──────── SUPPLIED DATA ────────

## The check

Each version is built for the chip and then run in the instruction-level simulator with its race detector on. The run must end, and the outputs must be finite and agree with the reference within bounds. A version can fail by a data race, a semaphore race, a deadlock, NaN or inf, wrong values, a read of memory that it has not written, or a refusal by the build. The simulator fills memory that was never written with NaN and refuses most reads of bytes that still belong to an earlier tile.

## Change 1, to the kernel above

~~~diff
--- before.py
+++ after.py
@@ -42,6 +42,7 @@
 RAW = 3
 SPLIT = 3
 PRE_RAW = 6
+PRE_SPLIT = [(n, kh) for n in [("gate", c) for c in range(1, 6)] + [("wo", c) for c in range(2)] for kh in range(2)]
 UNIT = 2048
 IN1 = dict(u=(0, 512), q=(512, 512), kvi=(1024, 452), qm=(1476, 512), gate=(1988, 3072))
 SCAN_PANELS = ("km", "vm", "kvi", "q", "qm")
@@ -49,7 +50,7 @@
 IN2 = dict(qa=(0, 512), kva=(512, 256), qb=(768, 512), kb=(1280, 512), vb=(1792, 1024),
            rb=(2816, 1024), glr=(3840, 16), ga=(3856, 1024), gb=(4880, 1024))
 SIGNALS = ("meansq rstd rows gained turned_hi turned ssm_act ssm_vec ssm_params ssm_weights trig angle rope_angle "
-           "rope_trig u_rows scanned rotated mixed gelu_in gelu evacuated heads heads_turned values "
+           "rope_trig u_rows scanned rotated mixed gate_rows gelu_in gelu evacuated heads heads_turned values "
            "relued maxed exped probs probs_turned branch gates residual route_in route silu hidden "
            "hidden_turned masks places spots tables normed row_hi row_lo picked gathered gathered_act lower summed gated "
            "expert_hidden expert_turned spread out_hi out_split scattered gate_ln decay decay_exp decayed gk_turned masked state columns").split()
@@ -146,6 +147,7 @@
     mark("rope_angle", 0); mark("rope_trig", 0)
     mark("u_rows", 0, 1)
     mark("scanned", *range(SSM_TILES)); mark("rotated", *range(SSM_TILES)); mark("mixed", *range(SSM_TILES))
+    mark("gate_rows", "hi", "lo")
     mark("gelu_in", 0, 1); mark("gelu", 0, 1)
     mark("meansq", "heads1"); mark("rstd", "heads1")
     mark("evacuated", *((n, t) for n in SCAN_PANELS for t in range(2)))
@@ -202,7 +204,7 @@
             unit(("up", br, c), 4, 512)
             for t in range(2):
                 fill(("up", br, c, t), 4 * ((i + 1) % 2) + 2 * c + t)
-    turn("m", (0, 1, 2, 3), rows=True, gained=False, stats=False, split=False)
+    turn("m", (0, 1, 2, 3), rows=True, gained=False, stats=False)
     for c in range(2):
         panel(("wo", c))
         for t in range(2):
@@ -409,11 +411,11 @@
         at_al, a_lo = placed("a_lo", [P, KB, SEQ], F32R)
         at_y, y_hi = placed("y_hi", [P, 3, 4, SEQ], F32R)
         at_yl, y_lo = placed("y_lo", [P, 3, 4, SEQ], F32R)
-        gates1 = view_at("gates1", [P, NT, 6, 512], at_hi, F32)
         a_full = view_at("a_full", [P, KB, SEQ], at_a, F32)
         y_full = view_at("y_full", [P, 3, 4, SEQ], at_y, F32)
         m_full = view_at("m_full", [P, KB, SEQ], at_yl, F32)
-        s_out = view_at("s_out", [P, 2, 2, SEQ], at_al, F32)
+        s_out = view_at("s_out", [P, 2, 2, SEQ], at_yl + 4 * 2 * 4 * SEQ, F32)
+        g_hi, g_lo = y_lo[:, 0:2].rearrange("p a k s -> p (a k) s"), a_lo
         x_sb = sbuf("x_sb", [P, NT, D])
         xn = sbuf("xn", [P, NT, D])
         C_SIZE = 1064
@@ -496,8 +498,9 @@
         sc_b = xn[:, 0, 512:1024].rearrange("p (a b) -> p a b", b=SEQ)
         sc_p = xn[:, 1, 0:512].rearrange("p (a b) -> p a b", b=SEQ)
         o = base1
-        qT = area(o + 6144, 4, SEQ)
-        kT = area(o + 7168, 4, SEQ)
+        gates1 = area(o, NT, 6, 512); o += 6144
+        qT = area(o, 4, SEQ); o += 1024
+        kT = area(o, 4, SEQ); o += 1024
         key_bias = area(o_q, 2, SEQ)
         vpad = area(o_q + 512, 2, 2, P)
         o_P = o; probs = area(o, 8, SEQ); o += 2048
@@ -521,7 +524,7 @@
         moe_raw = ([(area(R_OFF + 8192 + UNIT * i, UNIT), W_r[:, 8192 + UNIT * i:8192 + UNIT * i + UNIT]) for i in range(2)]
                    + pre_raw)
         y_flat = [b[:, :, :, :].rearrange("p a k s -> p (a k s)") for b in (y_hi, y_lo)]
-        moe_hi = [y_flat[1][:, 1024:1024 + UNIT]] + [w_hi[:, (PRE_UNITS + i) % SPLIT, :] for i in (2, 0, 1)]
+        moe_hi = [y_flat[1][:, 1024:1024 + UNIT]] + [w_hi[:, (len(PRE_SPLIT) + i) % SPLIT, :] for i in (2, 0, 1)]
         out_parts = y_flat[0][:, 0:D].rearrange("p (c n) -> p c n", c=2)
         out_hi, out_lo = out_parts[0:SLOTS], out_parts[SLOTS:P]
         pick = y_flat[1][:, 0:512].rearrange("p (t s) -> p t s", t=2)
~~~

────────

Looking at the data above, report how many of its lines include the word "gained". The number alone is the answer.

OUTPUT OF THE EXERCISE: 3